Brief ▸ Find the line containing "current = []" in the records below. Copy exactly that line and each one after it, ending at the line containing "j in range(2)]", and nothing more.

(Records contained in a dataset)
---*---

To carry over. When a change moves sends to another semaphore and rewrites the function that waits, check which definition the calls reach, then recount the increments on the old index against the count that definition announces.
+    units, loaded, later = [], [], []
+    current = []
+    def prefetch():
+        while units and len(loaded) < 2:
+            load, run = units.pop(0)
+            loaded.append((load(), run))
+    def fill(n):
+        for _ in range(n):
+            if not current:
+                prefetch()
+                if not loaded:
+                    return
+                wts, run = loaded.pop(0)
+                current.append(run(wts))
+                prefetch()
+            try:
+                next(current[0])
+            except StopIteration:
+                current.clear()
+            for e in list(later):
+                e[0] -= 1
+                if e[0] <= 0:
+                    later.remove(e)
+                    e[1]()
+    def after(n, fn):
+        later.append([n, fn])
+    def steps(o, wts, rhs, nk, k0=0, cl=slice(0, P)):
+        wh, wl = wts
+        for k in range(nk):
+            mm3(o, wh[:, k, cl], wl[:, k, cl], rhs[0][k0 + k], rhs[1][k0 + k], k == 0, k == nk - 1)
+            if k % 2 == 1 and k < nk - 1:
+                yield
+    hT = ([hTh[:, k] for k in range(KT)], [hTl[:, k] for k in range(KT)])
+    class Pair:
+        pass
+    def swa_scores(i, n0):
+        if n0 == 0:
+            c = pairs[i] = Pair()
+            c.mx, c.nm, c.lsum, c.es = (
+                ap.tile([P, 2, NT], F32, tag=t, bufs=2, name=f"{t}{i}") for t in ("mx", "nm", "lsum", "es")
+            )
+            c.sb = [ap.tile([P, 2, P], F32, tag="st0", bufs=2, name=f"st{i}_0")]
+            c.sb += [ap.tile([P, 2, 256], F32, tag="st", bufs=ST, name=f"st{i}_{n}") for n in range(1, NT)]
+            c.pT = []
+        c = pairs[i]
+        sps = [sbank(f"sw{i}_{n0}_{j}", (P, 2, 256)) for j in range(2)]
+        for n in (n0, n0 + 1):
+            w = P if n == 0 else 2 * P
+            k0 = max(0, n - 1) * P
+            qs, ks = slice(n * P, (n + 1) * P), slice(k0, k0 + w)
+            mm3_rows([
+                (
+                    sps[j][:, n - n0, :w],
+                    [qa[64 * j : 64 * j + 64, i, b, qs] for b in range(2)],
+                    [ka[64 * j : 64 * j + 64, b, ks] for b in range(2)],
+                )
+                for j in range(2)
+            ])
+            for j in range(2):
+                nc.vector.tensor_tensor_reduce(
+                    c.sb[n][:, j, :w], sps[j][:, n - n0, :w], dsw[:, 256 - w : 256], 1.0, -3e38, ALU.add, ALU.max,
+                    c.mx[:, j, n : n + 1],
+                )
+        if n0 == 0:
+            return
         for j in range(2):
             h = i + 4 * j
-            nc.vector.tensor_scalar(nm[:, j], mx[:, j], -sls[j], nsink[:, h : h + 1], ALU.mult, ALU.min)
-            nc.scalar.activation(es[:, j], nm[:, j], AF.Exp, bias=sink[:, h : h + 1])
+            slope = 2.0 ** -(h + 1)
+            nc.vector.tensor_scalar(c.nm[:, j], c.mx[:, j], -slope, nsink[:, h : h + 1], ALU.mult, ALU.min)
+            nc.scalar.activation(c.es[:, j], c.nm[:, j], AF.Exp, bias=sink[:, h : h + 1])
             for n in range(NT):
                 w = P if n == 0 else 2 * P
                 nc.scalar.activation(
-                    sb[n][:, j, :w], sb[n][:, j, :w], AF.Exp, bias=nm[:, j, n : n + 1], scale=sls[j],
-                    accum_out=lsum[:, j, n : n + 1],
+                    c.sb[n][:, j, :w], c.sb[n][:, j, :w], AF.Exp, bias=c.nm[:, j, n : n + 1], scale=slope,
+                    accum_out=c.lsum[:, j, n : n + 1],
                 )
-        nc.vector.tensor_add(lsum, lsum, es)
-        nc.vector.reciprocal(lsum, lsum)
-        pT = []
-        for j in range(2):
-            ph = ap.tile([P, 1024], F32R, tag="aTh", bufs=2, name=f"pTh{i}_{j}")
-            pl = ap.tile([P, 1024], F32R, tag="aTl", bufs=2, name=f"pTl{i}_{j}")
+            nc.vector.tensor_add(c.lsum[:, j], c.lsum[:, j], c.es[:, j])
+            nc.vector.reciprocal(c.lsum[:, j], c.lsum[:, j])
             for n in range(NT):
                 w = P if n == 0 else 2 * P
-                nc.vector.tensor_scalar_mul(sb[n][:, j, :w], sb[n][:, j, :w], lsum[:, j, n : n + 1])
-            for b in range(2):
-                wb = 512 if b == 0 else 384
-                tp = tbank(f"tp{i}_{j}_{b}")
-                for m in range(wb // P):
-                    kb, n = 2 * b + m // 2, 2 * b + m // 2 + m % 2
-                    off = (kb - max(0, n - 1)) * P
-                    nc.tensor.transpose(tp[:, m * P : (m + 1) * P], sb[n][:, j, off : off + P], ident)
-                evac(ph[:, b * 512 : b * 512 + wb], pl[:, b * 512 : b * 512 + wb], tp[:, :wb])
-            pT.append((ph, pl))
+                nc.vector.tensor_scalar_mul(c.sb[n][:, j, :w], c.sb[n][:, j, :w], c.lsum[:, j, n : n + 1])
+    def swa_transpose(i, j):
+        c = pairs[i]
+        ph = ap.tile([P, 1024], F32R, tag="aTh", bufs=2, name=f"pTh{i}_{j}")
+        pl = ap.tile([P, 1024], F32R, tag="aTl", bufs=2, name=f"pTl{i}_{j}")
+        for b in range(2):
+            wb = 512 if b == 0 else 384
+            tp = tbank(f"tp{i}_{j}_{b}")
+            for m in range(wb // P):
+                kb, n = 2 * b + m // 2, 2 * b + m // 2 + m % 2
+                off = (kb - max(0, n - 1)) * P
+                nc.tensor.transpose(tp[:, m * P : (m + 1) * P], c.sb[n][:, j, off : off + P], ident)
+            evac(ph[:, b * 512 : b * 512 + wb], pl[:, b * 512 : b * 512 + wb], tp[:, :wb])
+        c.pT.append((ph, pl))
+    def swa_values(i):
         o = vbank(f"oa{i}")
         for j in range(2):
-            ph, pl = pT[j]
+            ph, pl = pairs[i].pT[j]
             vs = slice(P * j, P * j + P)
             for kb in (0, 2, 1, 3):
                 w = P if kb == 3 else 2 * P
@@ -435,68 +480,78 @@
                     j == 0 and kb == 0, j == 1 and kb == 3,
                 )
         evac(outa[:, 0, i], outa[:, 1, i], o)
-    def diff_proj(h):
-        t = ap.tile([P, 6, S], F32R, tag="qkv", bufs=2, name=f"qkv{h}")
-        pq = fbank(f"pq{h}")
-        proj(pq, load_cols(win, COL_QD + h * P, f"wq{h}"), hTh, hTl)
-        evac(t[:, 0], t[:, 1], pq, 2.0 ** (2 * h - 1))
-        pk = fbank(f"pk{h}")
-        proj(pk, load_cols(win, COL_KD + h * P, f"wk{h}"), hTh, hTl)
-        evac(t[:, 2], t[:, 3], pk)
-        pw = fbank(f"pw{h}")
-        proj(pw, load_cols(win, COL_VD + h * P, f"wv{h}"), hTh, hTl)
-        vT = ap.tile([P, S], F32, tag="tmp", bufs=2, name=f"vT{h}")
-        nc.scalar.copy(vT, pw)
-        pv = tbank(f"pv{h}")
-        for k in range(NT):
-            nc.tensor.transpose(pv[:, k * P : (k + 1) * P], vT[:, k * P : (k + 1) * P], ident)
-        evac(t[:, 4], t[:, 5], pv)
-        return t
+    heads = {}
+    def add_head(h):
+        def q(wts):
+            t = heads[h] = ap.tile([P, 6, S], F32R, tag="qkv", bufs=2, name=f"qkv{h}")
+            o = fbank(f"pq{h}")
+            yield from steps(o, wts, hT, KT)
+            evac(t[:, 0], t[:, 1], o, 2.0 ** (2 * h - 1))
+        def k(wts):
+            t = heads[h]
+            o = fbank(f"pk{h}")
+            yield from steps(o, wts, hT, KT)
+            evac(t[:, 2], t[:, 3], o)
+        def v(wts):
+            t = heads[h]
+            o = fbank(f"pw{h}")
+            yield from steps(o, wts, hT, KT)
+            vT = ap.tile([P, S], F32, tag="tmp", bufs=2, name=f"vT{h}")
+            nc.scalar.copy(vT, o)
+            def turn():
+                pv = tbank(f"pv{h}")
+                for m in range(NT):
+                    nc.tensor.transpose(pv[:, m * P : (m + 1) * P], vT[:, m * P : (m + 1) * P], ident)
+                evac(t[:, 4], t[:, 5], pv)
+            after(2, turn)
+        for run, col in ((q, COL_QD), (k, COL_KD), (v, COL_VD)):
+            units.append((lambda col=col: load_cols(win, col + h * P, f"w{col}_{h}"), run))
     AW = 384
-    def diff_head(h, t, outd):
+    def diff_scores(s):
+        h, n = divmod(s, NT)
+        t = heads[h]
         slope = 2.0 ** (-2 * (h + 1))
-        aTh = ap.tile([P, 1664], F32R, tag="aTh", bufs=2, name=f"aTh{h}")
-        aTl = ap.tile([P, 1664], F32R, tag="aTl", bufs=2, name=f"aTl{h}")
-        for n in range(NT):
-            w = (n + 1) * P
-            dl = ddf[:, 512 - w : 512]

---*---

Answer space ▸
+    current = []
+    def prefetch():
+        while units and len(loaded) < 2:
+            load, run = units.pop(0)
+            loaded.append((load(), run))
+    def fill(n):
+        for _ in range(n):
+            if not current:
+                prefetch()
+                if not loaded:
+                    return
+                wts, run = loaded.pop(0)
+                current.append(run(wts))
+                prefetch()
+            try:
+                next(current[0])
+            except StopIteration:
+                current.clear()
+            for e in list(later):
+                e[0] -= 1
+                if e[0] <= 0:
+                    later.remove(e)
+                    e[1]()
+    def after(n, fn):
+        later.append([n, fn])
+    def steps(o, wts, rhs, nk, k0=0, cl=slice(0, P)):
+        wh, wl = wts
+        for k in range(nk):
+            mm3(o, wh[:, k, cl], wl[:, k, cl], rhs[0][k0 + k], rhs[1][k0 + k], k == 0, k == nk - 1)
+            if k % 2 == 1 and k < nk - 1:
+                yield
+    hT = ([hTh[:, k] for k in range(KT)], [hTl[:, k] for k in range(KT)])
+    class Pair:
+        pass
+    def swa_scores(i, n0):
+        if n0 == 0:
+            c = pairs[i] = Pair()
+            c.mx, c.nm, c.lsum, c.es = (
+                ap.tile([P, 2, NT], F32, tag=t, bufs=2, name=f"{t}{i}") for t in ("mx", "nm", "lsum", "es")
+            )
+            c.sb = [ap.tile([P, 2, P], F32, tag="st0", bufs=2, name=f"st{i}_0")]
+            c.sb += [ap.tile([P, 2, 256], F32, tag="st", bufs=ST, name=f"st{i}_{n}") for n in range(1, NT)]
+            c.pT = []
+        c = pairs[i]
+        sps = [sbank(f"sw{i}_{n0}_{j}", (P, 2, 256)) for j in range(2)]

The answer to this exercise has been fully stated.